[Collected data]
^^^^

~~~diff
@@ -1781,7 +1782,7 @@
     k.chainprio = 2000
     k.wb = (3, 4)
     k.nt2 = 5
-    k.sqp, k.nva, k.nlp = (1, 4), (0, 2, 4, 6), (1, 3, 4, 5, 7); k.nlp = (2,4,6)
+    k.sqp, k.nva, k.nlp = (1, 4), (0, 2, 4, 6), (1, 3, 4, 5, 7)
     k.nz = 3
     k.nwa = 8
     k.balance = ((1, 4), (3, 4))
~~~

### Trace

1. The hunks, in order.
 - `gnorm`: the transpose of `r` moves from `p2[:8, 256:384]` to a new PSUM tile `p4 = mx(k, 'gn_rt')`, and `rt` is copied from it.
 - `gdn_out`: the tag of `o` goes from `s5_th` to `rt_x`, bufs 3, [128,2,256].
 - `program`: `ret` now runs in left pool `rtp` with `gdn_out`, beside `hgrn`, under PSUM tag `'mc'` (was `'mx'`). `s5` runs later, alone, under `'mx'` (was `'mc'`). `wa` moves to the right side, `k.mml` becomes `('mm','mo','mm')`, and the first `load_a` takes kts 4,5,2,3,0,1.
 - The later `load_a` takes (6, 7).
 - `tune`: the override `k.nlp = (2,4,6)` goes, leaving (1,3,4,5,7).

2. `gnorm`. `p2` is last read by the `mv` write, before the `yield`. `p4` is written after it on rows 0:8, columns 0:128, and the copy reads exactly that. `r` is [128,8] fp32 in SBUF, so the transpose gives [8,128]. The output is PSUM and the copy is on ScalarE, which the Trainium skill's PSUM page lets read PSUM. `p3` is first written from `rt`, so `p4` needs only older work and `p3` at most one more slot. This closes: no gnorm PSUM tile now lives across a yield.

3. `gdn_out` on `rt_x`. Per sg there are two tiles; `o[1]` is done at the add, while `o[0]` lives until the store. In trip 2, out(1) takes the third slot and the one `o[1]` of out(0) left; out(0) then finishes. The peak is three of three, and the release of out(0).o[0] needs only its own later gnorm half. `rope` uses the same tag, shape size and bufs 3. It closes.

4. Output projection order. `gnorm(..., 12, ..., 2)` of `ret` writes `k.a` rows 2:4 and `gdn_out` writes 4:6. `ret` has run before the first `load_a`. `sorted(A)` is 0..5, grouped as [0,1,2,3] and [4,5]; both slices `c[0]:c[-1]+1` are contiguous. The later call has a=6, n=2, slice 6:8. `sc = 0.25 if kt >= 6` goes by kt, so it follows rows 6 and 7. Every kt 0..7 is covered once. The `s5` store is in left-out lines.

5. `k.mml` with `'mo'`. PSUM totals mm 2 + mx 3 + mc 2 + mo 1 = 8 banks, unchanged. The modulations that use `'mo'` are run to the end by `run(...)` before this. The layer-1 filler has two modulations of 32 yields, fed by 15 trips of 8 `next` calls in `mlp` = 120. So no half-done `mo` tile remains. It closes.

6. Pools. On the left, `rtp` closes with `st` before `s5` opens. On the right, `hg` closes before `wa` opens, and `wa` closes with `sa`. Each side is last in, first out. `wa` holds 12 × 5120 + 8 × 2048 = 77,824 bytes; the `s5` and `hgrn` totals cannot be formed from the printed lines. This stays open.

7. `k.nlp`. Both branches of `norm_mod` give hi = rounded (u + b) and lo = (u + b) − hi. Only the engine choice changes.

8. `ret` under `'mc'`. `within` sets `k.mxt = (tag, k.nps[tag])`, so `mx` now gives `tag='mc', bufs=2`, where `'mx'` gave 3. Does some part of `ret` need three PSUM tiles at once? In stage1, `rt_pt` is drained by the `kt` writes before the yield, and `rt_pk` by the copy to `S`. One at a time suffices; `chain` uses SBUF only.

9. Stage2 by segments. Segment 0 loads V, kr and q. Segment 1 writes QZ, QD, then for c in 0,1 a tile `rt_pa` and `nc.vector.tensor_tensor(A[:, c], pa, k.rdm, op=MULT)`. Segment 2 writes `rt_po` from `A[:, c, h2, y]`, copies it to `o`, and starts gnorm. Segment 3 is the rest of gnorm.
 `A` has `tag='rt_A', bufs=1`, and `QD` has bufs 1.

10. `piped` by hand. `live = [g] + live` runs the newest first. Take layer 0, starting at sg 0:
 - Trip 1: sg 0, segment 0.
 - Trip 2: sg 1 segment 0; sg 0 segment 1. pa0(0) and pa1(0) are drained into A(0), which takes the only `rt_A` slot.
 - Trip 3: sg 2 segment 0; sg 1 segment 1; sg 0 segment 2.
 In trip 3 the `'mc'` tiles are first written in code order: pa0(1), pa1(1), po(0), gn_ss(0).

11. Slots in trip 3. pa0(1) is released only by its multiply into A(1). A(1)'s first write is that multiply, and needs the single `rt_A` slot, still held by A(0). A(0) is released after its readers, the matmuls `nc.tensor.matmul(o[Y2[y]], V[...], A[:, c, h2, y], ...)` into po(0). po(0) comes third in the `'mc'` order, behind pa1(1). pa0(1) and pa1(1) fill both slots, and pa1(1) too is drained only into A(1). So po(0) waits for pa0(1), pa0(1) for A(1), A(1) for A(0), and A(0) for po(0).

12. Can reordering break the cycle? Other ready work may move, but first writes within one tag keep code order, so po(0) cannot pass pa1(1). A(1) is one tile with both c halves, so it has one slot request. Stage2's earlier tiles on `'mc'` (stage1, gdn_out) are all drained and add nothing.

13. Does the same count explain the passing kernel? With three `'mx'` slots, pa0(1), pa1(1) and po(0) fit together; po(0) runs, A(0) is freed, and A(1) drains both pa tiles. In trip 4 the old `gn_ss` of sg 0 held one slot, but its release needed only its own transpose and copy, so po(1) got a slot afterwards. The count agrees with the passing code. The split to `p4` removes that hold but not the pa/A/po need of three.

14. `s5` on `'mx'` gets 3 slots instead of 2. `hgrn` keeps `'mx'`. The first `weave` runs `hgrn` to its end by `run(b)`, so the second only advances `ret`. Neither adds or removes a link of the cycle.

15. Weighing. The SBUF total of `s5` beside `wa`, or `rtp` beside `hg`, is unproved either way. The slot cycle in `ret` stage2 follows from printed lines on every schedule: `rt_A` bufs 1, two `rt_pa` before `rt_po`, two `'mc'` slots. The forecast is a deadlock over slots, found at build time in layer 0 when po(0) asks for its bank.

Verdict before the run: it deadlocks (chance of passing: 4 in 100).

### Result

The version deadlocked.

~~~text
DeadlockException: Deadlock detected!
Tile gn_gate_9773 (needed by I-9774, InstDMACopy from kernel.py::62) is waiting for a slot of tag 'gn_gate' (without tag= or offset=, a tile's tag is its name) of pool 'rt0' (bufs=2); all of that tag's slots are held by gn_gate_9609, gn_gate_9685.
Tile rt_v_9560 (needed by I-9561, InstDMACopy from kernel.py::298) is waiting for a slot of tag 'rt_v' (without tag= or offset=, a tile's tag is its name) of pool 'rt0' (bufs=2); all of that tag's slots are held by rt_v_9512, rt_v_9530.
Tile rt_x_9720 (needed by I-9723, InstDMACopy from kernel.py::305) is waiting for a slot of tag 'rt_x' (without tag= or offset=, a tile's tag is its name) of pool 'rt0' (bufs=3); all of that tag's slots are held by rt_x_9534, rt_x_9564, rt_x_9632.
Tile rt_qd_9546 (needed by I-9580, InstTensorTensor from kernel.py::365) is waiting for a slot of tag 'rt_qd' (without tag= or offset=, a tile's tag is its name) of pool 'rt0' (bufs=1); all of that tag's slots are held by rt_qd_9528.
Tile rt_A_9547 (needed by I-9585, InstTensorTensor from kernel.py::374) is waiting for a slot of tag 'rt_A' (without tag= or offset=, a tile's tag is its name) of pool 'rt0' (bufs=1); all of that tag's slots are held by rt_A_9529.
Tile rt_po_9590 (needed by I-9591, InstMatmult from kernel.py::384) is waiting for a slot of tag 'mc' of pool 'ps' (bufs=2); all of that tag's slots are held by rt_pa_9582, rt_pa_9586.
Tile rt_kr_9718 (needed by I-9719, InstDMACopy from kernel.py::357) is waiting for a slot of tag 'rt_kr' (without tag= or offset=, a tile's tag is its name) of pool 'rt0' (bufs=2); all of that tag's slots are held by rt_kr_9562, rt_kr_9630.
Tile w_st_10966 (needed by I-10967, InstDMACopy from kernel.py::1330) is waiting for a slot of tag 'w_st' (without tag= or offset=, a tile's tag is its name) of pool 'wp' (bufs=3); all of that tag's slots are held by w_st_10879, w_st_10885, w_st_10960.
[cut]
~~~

^^^^

● **Exercise objective**
Quote in full each line from the top of the records above through the line with "- The later"; stop after that line.

● **Response to this task**
~~~diff
@@ -1781,7 +1782,7 @@
     k.chainprio = 2000
     k.wb = (3, 4)
     k.nt2 = 5
-    k.sqp, k.nva, k.nlp = (1, 4), (0, 2, 4, 6), (1, 3, 4, 5, 7); k.nlp = (2,4,6)
+    k.sqp, k.nva, k.nlp = (1, 4), (0, 2, 4, 6), (1, 3, 4, 5, 7)
     k.nz = 3
     k.nwa = 8
     k.balance = ((1, 4), (3, 4))
~~~

### Trace

1. The hunks, in order.
 - `gnorm`: the transpose of `r` moves from `p2[:8, 256:384]` to a new PSUM tile `p4 = mx(k, 'gn_rt')`, and `rt` is copied from it.
 - `gdn_out`: the tag of `o` goes from `s5_th` to `rt_x`, bufs 3, [128,2,256].
 - `program`: `ret` now runs in left pool `rtp` with `gdn_out`, beside `hgrn`, under PSUM tag `'mc'` (was `'mx'`). `s5` runs later, alone, under `'mx'` (was `'mc'`). `wa` moves to the right side, `k.mml` becomes `('mm','mo','mm')`, and the first `load_a` takes kts 4,5,2,3,0,1.
 - The later `load_a` takes (6, 7).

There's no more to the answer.